RECORD EXTRACTS
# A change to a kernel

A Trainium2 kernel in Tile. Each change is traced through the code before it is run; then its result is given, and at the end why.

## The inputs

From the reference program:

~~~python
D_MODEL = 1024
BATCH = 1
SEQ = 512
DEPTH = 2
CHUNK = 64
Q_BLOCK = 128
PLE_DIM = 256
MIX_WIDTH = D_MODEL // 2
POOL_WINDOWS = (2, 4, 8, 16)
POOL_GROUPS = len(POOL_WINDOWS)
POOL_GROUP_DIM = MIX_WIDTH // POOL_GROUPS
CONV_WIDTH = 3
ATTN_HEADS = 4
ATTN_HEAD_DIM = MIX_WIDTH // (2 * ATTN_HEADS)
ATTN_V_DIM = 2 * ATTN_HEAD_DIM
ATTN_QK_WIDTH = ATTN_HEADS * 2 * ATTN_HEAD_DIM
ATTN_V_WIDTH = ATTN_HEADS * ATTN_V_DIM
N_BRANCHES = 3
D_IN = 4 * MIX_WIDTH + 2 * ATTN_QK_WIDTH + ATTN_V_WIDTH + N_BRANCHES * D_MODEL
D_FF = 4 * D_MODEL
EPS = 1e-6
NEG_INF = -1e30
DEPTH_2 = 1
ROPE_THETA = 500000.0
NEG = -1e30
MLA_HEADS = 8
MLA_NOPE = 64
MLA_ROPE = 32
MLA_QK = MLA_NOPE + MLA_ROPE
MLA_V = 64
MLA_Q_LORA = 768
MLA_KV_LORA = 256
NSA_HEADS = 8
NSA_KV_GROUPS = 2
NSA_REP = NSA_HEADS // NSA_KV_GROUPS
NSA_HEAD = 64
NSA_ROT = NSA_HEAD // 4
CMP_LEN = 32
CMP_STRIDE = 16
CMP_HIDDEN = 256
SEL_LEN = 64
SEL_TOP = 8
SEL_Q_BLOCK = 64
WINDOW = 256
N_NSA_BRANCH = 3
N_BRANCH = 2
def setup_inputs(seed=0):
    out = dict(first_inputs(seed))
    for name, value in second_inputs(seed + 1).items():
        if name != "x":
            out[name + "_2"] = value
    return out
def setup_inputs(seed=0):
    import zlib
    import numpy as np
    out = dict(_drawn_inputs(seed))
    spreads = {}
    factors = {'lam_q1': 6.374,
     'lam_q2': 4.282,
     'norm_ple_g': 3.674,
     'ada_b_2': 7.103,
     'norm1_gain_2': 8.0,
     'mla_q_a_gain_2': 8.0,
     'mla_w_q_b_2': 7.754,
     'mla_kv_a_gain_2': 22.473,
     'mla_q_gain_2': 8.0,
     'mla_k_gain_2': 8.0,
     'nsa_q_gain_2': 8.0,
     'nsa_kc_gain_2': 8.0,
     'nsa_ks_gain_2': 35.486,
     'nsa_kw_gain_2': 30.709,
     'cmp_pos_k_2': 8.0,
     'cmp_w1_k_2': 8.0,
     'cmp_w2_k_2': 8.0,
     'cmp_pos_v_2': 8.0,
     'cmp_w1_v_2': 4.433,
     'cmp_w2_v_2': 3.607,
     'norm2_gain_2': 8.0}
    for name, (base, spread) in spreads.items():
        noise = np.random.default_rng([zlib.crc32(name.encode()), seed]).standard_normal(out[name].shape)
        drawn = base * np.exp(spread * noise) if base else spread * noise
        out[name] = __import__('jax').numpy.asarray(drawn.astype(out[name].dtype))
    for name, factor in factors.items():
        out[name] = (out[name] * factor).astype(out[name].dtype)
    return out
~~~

==

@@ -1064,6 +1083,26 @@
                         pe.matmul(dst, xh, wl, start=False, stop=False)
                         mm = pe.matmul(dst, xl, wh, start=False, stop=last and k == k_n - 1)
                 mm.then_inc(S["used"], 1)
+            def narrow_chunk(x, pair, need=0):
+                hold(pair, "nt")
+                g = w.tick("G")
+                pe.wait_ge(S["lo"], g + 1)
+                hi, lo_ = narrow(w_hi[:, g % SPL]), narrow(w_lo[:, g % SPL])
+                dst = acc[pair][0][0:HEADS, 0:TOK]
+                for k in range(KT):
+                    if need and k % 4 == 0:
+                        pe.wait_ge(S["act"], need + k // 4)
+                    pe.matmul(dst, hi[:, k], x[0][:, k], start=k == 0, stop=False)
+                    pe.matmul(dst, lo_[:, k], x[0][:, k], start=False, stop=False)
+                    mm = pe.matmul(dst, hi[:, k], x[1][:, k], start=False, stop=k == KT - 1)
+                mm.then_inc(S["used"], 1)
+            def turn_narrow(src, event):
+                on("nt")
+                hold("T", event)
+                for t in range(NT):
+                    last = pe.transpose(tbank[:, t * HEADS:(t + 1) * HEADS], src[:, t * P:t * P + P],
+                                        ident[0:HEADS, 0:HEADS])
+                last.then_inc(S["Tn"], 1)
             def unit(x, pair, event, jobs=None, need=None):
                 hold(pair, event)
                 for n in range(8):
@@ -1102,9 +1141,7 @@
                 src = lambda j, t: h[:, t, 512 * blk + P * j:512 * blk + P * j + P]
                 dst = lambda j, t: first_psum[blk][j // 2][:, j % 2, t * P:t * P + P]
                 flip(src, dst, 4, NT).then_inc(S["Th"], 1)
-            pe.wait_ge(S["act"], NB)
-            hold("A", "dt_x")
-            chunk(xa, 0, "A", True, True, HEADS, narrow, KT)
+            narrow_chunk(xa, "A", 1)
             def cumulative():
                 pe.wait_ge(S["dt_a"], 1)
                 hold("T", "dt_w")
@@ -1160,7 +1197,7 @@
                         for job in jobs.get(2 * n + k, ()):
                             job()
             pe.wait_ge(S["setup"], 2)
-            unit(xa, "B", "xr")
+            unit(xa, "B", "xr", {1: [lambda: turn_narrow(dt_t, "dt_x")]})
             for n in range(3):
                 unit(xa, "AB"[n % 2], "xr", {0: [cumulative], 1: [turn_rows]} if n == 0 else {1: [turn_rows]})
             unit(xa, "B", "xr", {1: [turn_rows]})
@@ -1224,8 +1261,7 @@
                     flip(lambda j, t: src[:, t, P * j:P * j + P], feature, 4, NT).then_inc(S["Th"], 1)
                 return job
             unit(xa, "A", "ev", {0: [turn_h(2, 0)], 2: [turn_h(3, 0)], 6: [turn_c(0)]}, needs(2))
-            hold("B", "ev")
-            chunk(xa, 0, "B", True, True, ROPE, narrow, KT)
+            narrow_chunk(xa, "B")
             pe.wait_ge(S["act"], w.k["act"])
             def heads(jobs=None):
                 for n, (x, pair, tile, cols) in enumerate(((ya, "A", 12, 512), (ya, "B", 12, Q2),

GOAL OF THE EXERCISE
Nothing but the lines above from the one containing "# A change to a kernel" through the one containing "MIX_WIDTH = D_MODEL // 2" should appear in the answer, each repeated exactly.

RESULT OF THE TASK
# A change to a kernel

A Trainium2 kernel in Tile. Each change is traced through the code before it is run; then its result is given, and at the end why.

## The inputs

From the reference program:

~~~python
D_MODEL = 1024
BATCH = 1
SEQ = 512
DEPTH = 2
CHUNK = 64
Q_BLOCK = 128
PLE_DIM = 256
MIX_WIDTH = D_MODEL // 2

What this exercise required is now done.